**Problem to solve**
Write out the full set of records below exactly.
Data listing: Begin
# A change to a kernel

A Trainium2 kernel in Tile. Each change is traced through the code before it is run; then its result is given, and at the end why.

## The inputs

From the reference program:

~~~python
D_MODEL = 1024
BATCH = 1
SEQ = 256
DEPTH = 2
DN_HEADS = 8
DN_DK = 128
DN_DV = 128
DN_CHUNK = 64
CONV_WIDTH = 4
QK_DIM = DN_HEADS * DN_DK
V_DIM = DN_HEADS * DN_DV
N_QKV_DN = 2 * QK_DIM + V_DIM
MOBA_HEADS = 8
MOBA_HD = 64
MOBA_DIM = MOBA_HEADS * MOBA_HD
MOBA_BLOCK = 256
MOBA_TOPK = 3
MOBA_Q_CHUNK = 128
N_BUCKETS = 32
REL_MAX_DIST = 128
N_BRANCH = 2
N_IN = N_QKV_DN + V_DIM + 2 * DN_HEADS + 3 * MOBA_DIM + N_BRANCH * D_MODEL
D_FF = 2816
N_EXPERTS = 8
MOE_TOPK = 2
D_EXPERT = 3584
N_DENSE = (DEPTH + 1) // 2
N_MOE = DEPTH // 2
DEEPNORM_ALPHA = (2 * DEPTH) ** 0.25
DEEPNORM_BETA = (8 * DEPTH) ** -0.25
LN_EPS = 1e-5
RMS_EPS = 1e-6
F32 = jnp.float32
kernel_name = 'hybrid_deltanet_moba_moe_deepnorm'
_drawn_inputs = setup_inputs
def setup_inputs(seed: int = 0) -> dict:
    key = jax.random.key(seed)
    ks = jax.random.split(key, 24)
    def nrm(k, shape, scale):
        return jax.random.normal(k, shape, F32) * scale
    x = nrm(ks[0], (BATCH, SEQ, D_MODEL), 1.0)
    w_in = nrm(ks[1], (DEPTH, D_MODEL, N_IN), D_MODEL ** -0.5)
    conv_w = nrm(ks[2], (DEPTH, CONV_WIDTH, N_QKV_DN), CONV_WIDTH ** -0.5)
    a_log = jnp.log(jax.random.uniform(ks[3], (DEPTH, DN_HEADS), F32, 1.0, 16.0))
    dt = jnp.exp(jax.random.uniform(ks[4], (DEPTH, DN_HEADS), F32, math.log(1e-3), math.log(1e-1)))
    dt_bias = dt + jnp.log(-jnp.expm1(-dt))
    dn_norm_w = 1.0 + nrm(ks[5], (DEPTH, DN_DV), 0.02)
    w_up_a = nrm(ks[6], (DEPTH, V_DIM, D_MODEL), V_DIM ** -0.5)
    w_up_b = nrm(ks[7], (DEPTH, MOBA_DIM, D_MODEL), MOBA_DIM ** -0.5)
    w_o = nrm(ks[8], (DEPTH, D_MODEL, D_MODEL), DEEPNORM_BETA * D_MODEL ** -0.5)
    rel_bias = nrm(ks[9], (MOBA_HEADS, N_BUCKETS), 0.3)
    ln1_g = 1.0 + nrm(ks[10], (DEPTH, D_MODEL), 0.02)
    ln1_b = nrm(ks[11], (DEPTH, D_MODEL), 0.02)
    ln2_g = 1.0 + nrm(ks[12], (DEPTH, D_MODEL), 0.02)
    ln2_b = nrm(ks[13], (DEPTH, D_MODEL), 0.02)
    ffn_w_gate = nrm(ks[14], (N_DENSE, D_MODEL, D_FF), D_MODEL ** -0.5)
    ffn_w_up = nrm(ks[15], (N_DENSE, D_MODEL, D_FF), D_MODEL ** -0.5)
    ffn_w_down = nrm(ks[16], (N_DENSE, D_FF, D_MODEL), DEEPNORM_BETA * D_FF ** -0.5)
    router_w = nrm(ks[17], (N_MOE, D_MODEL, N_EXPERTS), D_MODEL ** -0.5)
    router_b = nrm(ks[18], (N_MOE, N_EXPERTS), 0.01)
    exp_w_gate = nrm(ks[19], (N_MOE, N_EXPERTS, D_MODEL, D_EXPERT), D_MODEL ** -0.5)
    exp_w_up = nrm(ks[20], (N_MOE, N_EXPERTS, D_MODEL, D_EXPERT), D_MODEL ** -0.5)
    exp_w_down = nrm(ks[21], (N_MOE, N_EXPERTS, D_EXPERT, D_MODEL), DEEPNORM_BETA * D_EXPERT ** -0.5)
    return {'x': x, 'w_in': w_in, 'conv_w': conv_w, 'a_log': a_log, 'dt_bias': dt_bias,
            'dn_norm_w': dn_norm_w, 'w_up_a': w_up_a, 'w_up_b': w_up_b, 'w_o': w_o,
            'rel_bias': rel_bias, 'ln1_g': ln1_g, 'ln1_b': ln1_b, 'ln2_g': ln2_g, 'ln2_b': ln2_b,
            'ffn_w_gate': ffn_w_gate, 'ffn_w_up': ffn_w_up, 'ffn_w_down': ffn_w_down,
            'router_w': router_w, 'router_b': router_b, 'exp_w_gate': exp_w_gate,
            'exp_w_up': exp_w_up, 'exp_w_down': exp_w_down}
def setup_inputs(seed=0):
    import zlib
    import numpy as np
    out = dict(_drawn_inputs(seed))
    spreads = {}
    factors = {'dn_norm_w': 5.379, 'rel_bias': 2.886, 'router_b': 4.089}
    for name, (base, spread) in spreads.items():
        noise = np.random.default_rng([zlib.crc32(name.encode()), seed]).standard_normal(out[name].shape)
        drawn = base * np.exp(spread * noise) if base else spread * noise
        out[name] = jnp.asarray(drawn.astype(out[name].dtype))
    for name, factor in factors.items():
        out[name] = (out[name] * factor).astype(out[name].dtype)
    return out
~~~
Data listing: End
**Answer to this problem**
# A change to a kernel

A Trainium2 kernel in Tile. Each change is traced through the code before it is run; then its result is given, and at the end why.

## The inputs

From the reference program:

~~~python
D_MODEL = 1024
BATCH = 1
SEQ = 256
DEPTH = 2
DN_HEADS = 8
DN_DK = 128
DN_DV = 128
DN_CHUNK = 64
CONV_WIDTH = 4
QK_DIM = DN_HEADS * DN_DK
V_DIM = DN_HEADS * DN_DV
N_QKV_DN = 2 * QK_DIM + V_DIM
MOBA_HEADS = 8
MOBA_HD = 64
MOBA_DIM = MOBA_HEADS * MOBA_HD
MOBA_BLOCK = 256
MOBA_TOPK = 3
MOBA_Q_CHUNK = 128
N_BUCKETS = 32
REL_MAX_DIST = 128
N_BRANCH = 2
N_IN = N_QKV_DN + V_DIM + 2 * DN_HEADS + 3 * MOBA_DIM + N_BRANCH * D_MODEL
D_FF = 2816
N_EXPERTS = 8
MOE_TOPK = 2
D_EXPERT = 3584
N_DENSE = (DEPTH + 1) // 2
N_MOE = DEPTH // 2
DEEPNORM_ALPHA = (2 * DEPTH) ** 0.25
DEEPNORM_BETA = (8 * DEPTH) ** -0.25
LN_EPS = 1e-5
RMS_EPS = 1e-6
F32 = jnp.float32
kernel_name = 'hybrid_deltanet_moba_moe_deepnorm'
_drawn_inputs = setup_inputs
def setup_inputs(seed: int = 0) -> dict:
    key = jax.random.key(seed)
    ks = jax.random.split(key, 24)
    def nrm(k, shape, scale):
        return jax.random.normal(k, shape, F32) * scale
    x = nrm(ks[0], (BATCH, SEQ, D_MODEL), 1.0)
    w_in = nrm(ks[1], (DEPTH, D_MODEL, N_IN), D_MODEL ** -0.5)
    conv_w = nrm(ks[2], (DEPTH, CONV_WIDTH, N_QKV_DN), CONV_WIDTH ** -0.5)
    a_log = jnp.log(jax.random.uniform(ks[3], (DEPTH, DN_HEADS), F32, 1.0, 16.0))
    dt = jnp.exp(jax.random.uniform(ks[4], (DEPTH, DN_HEADS), F32, math.log(1e-3), math.log(1e-1)))
    dt_bias = dt + jnp.log(-jnp.expm1(-dt))
    dn_norm_w = 1.0 + nrm(ks[5], (DEPTH, DN_DV), 0.02)
    w_up_a = nrm(ks[6], (DEPTH, V_DIM, D_MODEL), V_DIM ** -0.5)
    w_up_b = nrm(ks[7], (DEPTH, MOBA_DIM, D_MODEL), MOBA_DIM ** -0.5)
    w_o = nrm(ks[8], (DEPTH, D_MODEL, D_MODEL), DEEPNORM_BETA * D_MODEL ** -0.5)
    rel_bias = nrm(ks[9], (MOBA_HEADS, N_BUCKETS), 0.3)
    ln1_g = 1.0 + nrm(ks[10], (DEPTH, D_MODEL), 0.02)
    ln1_b = nrm(ks[11], (DEPTH, D_MODEL), 0.02)
    ln2_g = 1.0 + nrm(ks[12], (DEPTH, D_MODEL), 0.02)
    ln2_b = nrm(ks[13], (DEPTH, D_MODEL), 0.02)
    ffn_w_gate = nrm(ks[14], (N_DENSE, D_MODEL, D_FF), D_MODEL ** -0.5)
    ffn_w_up = nrm(ks[15], (N_DENSE, D_MODEL, D_FF), D_MODEL ** -0.5)
    ffn_w_down = nrm(ks[16], (N_DENSE, D_FF, D_MODEL), DEEPNORM_BETA * D_FF ** -0.5)
    router_w = nrm(ks[17], (N_MOE, D_MODEL, N_EXPERTS), D_MODEL ** -0.5)
    router_b = nrm(ks[18], (N_MOE, N_EXPERTS), 0.01)
    exp_w_gate = nrm(ks[19], (N_MOE, N_EXPERTS, D_MODEL, D_EXPERT), D_MODEL ** -0.5)
    exp_w_up = nrm(ks[20], (N_MOE, N_EXPERTS, D_MODEL, D_EXPERT), D_MODEL ** -0.5)
    exp_w_down = nrm(ks[21], (N_MOE, N_EXPERTS, D_EXPERT, D_MODEL), DEEPNORM_BETA * D_EXPERT ** -0.5)
    return {'x': x, 'w_in': w_in, 'conv_w': conv_w, 'a_log': a_log, 'dt_bias': dt_bias,
            'dn_norm_w': dn_norm_w, 'w_up_a': w_up_a, 'w_up_b': w_up_b, 'w_o': w_o,
            'rel_bias': rel_bias, 'ln1_g': ln1_g, 'ln1_b': ln1_b, 'ln2_g': ln2_g, 'ln2_b': ln2_b,
            'ffn_w_gate': ffn_w_gate, 'ffn_w_up': ffn_w_up, 'ffn_w_down': ffn_w_down,
            'router_w': router_w, 'router_b': router_b, 'exp_w_gate': exp_w_gate,
            'exp_w_up': exp_w_up, 'exp_w_down': exp_w_down}
def setup_inputs(seed=0):
    import zlib
    import numpy as np
    out = dict(_drawn_inputs(seed))
    spreads = {}
    factors = {'dn_norm_w': 5.379, 'rel_bias': 2.886, 'router_b': 4.089}
    for name, (base, spread) in spreads.items():
        noise = np.random.default_rng([zlib.crc32(name.encode()), seed]).standard_normal(out[name].shape)
        drawn = base * np.exp(spread * noise) if base else spread * noise
        out[name] = jnp.asarray(drawn.astype(out[name].dtype))
    for name, factor in factors.items():
        out[name] = (out[name] * factor).astype(out[name].dtype)
    return out
~~~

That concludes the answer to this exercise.